(Dataset items)

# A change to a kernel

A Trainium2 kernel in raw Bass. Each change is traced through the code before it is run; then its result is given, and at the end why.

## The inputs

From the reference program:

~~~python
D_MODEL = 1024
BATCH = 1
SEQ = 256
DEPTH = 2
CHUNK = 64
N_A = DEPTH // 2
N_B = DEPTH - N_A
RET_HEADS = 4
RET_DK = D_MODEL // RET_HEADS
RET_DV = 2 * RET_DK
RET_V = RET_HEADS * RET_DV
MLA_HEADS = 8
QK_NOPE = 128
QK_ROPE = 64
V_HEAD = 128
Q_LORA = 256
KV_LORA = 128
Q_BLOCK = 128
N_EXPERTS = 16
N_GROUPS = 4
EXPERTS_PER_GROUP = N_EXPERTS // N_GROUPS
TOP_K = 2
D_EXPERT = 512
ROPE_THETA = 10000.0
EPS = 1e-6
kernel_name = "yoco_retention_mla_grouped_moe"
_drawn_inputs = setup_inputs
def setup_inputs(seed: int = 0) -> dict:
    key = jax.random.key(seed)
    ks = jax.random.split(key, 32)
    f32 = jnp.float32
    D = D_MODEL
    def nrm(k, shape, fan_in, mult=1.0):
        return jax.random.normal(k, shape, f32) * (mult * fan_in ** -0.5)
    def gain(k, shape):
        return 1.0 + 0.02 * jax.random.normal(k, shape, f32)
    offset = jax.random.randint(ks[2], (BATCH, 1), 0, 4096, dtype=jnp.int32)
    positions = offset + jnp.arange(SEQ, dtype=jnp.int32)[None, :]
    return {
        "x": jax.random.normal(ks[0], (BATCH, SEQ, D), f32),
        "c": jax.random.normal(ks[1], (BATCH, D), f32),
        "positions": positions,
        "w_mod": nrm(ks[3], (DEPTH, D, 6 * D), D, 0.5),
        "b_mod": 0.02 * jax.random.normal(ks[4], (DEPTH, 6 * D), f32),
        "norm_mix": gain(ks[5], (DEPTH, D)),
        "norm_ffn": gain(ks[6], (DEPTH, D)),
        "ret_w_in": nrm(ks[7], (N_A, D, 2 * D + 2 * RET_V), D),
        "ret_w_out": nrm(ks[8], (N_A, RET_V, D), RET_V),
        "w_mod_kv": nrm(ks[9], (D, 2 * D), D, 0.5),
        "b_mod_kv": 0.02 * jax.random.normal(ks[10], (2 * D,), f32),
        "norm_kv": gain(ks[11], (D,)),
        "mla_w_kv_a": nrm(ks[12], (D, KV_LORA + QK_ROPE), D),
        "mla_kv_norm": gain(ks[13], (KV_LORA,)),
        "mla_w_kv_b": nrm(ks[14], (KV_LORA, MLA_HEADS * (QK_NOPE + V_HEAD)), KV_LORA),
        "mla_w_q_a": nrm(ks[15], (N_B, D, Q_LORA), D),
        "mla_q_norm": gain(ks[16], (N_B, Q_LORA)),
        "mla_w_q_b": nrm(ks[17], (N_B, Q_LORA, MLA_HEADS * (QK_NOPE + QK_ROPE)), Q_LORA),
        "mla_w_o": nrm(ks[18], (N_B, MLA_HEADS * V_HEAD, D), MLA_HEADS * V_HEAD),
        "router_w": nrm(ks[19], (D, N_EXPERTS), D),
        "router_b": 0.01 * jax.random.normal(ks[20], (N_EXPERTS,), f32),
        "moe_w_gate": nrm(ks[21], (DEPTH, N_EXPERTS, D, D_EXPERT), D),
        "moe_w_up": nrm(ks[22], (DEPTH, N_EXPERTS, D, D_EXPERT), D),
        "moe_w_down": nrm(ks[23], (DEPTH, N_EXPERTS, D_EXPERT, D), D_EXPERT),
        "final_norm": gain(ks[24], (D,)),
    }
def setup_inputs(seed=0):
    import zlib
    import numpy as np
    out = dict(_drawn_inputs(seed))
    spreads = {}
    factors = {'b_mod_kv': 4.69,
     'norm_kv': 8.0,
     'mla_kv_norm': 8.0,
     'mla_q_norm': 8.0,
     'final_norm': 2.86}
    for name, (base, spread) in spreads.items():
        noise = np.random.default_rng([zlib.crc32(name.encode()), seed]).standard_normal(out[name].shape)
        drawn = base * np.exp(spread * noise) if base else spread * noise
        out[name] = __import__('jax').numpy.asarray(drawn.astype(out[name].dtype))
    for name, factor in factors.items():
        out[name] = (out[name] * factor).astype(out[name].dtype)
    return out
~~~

## EXERCISE PROMPT
State the number of lines in the data that contain the word "numpy", offering no other text.

## EXERCISE RESPONSE
2